**RECORDS TO PROCESS:**
:::::
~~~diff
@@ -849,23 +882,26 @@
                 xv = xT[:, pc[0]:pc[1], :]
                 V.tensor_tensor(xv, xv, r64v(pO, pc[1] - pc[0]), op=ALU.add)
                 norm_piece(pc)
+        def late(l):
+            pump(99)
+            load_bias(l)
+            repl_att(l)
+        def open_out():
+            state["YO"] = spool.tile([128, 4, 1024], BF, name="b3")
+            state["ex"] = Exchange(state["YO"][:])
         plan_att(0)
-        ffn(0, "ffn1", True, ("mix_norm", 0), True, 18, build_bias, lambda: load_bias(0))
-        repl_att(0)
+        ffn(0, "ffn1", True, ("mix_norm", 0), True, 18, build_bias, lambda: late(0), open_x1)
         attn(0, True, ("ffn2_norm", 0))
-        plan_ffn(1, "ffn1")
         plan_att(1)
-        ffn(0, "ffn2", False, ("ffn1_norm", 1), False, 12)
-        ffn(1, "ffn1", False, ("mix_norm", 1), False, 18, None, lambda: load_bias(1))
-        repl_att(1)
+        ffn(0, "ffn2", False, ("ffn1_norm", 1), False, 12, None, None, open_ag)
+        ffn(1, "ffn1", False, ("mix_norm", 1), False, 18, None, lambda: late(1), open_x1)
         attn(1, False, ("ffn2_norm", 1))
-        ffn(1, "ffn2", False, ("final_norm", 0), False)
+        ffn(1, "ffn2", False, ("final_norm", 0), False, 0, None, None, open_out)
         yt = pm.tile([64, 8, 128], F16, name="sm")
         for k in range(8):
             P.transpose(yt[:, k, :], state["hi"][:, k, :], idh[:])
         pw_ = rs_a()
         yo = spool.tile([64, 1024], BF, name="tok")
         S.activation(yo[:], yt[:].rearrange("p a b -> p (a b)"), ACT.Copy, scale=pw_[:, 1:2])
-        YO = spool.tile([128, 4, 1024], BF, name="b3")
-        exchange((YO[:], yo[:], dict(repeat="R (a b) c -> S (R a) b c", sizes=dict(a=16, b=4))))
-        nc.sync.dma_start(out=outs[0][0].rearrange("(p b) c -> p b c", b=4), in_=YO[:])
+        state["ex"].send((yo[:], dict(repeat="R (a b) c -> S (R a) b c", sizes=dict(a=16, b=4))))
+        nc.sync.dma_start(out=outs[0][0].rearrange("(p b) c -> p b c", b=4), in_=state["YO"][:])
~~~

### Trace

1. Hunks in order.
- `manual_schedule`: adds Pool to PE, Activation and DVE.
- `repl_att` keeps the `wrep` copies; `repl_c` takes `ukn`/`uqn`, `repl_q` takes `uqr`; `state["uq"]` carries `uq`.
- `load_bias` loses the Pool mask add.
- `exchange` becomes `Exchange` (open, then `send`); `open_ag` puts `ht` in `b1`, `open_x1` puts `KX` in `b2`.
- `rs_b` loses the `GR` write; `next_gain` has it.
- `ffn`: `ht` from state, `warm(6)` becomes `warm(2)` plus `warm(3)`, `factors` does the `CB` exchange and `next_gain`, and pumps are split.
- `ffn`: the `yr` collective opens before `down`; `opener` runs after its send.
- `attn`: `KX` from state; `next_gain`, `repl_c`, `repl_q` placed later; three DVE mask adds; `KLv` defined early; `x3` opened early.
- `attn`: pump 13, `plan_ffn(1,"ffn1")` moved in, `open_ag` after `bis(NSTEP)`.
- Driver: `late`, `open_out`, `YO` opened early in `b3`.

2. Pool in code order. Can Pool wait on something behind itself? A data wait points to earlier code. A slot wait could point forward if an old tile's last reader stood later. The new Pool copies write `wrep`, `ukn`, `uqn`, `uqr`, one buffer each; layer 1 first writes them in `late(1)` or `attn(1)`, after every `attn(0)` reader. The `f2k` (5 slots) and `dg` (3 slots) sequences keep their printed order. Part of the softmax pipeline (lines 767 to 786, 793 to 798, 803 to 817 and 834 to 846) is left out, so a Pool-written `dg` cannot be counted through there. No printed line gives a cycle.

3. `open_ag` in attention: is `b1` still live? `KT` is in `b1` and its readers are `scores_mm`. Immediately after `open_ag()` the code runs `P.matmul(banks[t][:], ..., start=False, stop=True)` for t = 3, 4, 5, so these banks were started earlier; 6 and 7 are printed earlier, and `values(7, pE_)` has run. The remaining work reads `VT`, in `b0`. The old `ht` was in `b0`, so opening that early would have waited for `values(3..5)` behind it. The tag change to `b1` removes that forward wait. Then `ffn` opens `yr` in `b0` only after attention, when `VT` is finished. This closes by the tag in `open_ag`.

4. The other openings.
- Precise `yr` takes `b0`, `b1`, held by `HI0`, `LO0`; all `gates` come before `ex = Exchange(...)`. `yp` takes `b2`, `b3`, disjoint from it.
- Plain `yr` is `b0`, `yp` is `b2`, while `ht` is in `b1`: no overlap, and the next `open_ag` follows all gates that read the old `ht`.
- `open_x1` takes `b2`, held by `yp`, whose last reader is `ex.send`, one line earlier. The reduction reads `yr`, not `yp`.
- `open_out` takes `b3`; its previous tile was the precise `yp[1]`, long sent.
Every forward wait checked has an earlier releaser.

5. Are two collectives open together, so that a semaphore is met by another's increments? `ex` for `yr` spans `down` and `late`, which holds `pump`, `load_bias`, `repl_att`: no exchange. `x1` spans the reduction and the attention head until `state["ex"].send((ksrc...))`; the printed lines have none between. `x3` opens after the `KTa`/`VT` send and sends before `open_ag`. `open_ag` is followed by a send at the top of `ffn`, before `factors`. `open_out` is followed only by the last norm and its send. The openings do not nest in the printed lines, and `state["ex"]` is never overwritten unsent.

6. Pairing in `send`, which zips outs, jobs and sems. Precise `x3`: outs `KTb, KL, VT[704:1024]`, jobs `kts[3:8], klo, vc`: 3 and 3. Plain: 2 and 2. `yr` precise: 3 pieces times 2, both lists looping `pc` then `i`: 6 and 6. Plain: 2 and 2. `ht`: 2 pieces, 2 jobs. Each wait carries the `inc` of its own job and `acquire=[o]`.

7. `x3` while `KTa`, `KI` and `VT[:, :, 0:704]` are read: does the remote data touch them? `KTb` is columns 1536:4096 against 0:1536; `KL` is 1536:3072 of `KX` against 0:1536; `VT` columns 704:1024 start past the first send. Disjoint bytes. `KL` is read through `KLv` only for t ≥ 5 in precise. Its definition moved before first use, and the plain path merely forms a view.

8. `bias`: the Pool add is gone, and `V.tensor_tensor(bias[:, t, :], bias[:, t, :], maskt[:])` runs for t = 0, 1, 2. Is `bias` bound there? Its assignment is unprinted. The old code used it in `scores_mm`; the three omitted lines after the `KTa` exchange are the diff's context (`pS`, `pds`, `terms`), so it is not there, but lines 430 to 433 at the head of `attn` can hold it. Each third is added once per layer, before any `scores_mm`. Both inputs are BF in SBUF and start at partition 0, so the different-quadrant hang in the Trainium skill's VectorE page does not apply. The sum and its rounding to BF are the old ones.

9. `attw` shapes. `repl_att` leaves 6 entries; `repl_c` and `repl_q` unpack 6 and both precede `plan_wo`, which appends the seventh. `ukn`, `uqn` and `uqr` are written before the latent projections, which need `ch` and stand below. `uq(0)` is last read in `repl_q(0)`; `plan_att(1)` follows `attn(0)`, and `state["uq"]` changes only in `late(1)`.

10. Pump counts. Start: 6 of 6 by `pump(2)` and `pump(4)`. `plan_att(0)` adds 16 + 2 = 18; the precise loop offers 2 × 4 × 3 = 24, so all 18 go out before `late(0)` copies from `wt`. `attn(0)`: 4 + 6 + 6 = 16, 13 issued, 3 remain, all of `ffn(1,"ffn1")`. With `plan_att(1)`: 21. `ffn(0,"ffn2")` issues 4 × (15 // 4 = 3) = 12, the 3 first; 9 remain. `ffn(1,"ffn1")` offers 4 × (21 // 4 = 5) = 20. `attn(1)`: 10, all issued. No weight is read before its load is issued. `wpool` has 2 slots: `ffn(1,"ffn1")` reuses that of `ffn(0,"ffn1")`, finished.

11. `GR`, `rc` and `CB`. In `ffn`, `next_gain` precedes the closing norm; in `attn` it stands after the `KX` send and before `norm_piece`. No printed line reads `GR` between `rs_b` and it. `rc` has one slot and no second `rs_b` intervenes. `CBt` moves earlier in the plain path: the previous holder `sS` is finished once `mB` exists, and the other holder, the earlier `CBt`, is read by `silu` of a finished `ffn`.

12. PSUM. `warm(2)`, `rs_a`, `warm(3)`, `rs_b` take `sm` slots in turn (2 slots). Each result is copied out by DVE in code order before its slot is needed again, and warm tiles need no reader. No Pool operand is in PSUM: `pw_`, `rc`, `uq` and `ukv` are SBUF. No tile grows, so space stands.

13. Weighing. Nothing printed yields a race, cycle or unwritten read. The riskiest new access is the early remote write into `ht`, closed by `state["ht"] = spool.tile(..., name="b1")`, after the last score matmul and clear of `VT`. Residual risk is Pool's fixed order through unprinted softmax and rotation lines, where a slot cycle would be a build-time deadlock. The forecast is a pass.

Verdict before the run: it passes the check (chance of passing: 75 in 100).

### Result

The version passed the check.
:::::
**WHAT THE EXERCISE ASKS:**
Where a line of the records includes "opened", copy it.

**ANSWER SECTION:**
- `attn`: `KX` from state; `next_gain`, `repl_c`, `repl_q` placed later; three DVE mask adds; `KLv` defined early; `x3` opened early.
- Driver: `late`, `open_out`, `YO` opened early in `b3`.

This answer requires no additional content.